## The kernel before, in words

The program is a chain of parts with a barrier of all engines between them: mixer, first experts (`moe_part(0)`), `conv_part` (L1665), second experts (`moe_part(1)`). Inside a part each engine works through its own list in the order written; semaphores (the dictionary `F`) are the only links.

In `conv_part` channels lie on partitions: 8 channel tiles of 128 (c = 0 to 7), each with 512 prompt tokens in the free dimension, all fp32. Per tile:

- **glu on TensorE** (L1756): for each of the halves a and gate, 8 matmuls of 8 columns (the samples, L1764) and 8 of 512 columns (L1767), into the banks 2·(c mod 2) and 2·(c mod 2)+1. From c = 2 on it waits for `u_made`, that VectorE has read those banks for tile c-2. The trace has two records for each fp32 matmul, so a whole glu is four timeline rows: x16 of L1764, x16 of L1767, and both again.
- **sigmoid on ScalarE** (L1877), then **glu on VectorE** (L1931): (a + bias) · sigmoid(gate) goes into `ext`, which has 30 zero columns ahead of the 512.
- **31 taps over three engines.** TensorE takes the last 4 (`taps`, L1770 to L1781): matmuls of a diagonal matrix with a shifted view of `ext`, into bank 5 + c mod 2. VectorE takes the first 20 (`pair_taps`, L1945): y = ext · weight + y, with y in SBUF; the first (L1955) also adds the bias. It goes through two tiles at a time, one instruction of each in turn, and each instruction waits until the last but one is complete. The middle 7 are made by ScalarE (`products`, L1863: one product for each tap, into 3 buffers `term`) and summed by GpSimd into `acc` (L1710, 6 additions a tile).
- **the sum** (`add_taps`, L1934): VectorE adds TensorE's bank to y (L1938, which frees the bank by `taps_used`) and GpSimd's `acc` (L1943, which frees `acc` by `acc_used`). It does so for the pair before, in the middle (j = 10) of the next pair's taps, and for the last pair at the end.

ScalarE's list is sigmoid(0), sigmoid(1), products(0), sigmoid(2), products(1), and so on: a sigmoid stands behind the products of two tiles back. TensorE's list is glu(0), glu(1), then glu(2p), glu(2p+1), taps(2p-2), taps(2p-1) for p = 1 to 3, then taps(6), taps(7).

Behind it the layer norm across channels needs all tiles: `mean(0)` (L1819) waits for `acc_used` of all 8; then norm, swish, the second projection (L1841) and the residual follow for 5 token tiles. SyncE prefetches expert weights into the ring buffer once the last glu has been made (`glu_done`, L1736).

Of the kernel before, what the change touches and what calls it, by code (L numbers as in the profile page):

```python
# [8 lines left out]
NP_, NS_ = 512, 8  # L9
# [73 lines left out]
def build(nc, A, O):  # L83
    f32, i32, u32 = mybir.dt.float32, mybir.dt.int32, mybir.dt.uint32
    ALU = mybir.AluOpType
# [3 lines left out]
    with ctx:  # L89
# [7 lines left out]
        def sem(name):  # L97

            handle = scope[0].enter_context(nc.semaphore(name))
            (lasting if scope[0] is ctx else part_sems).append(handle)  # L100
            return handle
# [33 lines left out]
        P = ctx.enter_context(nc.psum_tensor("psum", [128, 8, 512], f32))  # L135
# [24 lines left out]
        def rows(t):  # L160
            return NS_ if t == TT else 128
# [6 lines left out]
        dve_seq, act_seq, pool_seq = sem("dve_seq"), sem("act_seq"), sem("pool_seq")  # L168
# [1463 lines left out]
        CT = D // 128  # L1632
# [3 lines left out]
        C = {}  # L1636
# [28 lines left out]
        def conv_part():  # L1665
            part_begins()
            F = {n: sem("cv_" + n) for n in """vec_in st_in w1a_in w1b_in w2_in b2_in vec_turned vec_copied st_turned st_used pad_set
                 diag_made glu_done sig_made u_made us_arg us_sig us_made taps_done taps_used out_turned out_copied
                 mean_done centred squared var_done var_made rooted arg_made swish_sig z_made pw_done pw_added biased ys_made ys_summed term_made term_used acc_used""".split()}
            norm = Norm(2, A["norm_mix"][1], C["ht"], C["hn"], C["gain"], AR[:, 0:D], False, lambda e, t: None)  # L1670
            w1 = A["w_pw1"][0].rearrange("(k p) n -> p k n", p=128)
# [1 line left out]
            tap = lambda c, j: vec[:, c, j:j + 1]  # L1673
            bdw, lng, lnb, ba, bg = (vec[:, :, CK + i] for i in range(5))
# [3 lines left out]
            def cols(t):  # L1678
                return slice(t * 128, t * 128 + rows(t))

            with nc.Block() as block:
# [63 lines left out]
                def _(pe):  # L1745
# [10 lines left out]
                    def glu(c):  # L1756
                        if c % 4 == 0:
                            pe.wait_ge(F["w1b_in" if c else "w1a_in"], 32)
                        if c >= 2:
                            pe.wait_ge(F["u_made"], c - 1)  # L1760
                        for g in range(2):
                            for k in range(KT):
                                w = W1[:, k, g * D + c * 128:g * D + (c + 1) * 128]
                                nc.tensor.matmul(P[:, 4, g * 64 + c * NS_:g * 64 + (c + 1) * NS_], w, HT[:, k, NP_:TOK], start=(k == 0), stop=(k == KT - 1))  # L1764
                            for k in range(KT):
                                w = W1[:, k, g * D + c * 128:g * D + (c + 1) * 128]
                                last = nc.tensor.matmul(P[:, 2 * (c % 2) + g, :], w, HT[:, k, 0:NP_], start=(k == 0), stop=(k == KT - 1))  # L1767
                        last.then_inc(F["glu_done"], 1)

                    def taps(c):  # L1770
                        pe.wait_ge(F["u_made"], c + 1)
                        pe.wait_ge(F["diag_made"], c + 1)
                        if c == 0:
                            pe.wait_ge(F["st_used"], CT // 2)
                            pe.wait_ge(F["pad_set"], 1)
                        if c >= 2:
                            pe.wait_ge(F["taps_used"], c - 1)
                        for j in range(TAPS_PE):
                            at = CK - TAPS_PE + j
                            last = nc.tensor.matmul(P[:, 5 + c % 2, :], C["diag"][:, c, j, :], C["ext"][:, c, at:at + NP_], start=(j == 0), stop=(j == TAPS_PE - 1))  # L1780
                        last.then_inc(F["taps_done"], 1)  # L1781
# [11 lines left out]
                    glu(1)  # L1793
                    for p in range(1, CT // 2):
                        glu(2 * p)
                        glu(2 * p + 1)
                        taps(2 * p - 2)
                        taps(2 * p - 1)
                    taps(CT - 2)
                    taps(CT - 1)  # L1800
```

◇ ◇ ◇ ◇ ◇ ◇ ◇

EXERCISE GOAL:
Could I ask you to return the records exactly and in full?

RESPONSE BOX:
## The kernel before, in words

The program is a chain of parts with a barrier of all engines between them: mixer, first experts (`moe_part(0)`), `conv_part` (L1665), second experts (`moe_part(1)`). Inside a part each engine works through its own list in the order written; semaphores (the dictionary `F`) are the only links.

In `conv_part` channels lie on partitions: 8 channel tiles of 128 (c = 0 to 7), each with 512 prompt tokens in the free dimension, all fp32. Per tile:

- **glu on TensorE** (L1756): for each of the halves a and gate, 8 matmuls of 8 columns (the samples, L1764) and 8 of 512 columns (L1767), into the banks 2·(c mod 2) and 2·(c mod 2)+1. From c = 2 on it waits for `u_made`, that VectorE has read those banks for tile c-2. The trace has two records for each fp32 matmul, so a whole glu is four timeline rows: x16 of L1764, x16 of L1767, and both again.
- **sigmoid on ScalarE** (L1877), then **glu on VectorE** (L1931): (a + bias) · sigmoid(gate) goes into `ext`, which has 30 zero columns ahead of the 512.
- **31 taps over three engines.** TensorE takes the last 4 (`taps`, L1770 to L1781): matmuls of a diagonal matrix with a shifted view of `ext`, into bank 5 + c mod 2. VectorE takes the first 20 (`pair_taps`, L1945): y = ext · weight + y, with y in SBUF; the first (L1955) also adds the bias. It goes through two tiles at a time, one instruction of each in turn, and each instruction waits until the last but one is complete. The middle 7 are made by ScalarE (`products`, L1863: one product for each tap, into 3 buffers `term`) and summed by GpSimd into `acc` (L1710, 6 additions a tile).
- **the sum** (`add_taps`, L1934): VectorE adds TensorE's bank to y (L1938, which frees the bank by `taps_used`) and GpSimd's `acc` (L1943, which frees `acc` by `acc_used`). It does so for the pair before, in the middle (j = 10) of the next pair's taps, and for the last pair at the end.

ScalarE's list is sigmoid(0), sigmoid(1), products(0), sigmoid(2), products(1), and so on: a sigmoid stands behind the products of two tiles back. TensorE's list is glu(0), glu(1), then glu(2p), glu(2p+1), taps(2p-2), taps(2p-1) for p = 1 to 3, then taps(6), taps(7).

Behind it the layer norm across channels needs all tiles: `mean(0)` (L1819) waits for `acc_used` of all 8; then norm, swish, the second projection (L1841) and the residual follow for 5 token tiles. SyncE prefetches expert weights into the ring buffer once the last glu has been made (`glu_done`, L1736).

Of the kernel before, what the change touches and what calls it, by code (L numbers as in the profile page):

```python
# [8 lines left out]
NP_, NS_ = 512, 8  # L9
# [73 lines left out]
def build(nc, A, O):  # L83
    f32, i32, u32 = mybir.dt.float32, mybir.dt.int32, mybir.dt.uint32
    ALU = mybir.AluOpType
# [3 lines left out]
    with ctx:  # L89
# [7 lines left out]
        def sem(name):  # L97

            handle = scope[0].enter_context(nc.semaphore(name))
            (lasting if scope[0] is ctx else part_sems).append(handle)  # L100
            return handle
# [33 lines left out]
        P = ctx.enter_context(nc.psum_tensor("psum", [128, 8, 512], f32))  # L135
# [24 lines left out]
        def rows(t):  # L160
            return NS_ if t == TT else 128
# [6 lines left out]
        dve_seq, act_seq, pool_seq = sem("dve_seq"), sem("act_seq"), sem("pool_seq")  # L168
# [1463 lines left out]
        CT = D // 128  # L1632
# [3 lines left out]
        C = {}  # L1636
# [28 lines left out]
        def conv_part():  # L1665
            part_begins()
            F = {n: sem("cv_" + n) for n in """vec_in st_in w1a_in w1b_in w2_in b2_in vec_turned vec_copied st_turned st_used pad_set
                 diag_made glu_done sig_made u_made us_arg us_sig us_made taps_done taps_used out_turned out_copied
                 mean_done centred squared var_done var_made rooted arg_made swish_sig z_made pw_done pw_added biased ys_made ys_summed term_made term_used acc_used""".split()}
            norm = Norm(2, A["norm_mix"][1], C["ht"], C["hn"], C["gain"], AR[:, 0:D], False, lambda e, t: None)  # L1670
            w1 = A["w_pw1"][0].rearrange("(k p) n -> p k n", p=128)
# [1 line left out]
            tap = lambda c, j: vec[:, c, j:j + 1]  # L1673
            bdw, lng, lnb, ba, bg = (vec[:, :, CK + i] for i in range(5))
# [3 lines left out]
            def cols(t):  # L1678
                return slice(t * 128, t * 128 + rows(t))

            with nc.Block() as block:
# [63 lines left out]
                def _(pe):  # L1745
# [10 lines left out]
                    def glu(c):  # L1756
                        if c % 4 == 0:
                            pe.wait_ge(F["w1b_in" if c else "w1a_in"], 32)
                        if c >= 2:
                            pe.wait_ge(F["u_made"], c - 1)  # L1760
                        for g in range(2):
                            for k in range(KT):
                                w = W1[:, k, g * D + c * 128:g * D + (c + 1) * 128]
                                nc.tensor.matmul(P[:, 4, g * 64 + c * NS_:g * 64 + (c + 1) * NS_], w, HT[:, k, NP_:TOK], start=(k == 0), stop=(k == KT - 1))  # L1764
                            for k in range(KT):
                                w = W1[:, k, g * D + c * 128:g * D + (c + 1) * 128]
                                last = nc.tensor.matmul(P[:, 2 * (c % 2) + g, :], w, HT[:, k, 0:NP_], start=(k == 0), stop=(k == KT - 1))  # L1767
                        last.then_inc(F["glu_done"], 1)

                    def taps(c):  # L1770
                        pe.wait_ge(F["u_made"], c + 1)
                        pe.wait_ge(F["diag_made"], c + 1)
                        if c == 0:
                            pe.wait_ge(F["st_used"], CT // 2)
                            pe.wait_ge(F["pad_set"], 1)
                        if c >= 2:
                            pe.wait_ge(F["taps_used"], c - 1)
                        for j in range(TAPS_PE):
                            at = CK - TAPS_PE + j
                            last = nc.tensor.matmul(P[:, 5 + c % 2, :], C["diag"][:, c, j, :], C["ext"][:, c, at:at + NP_], start=(j == 0), stop=(j == TAPS_PE - 1))  # L1780
                        last.then_inc(F["taps_done"], 1)  # L1781
# [11 lines left out]
                    glu(1)  # L1793
                    for p in range(1, CT // 2):
                        glu(2 * p)
                        glu(2 * p + 1)
                        taps(2 * p - 2)
                        taps(2 * p - 1)
                    taps(CT - 2)
                    taps(CT - 1)  # L1800
```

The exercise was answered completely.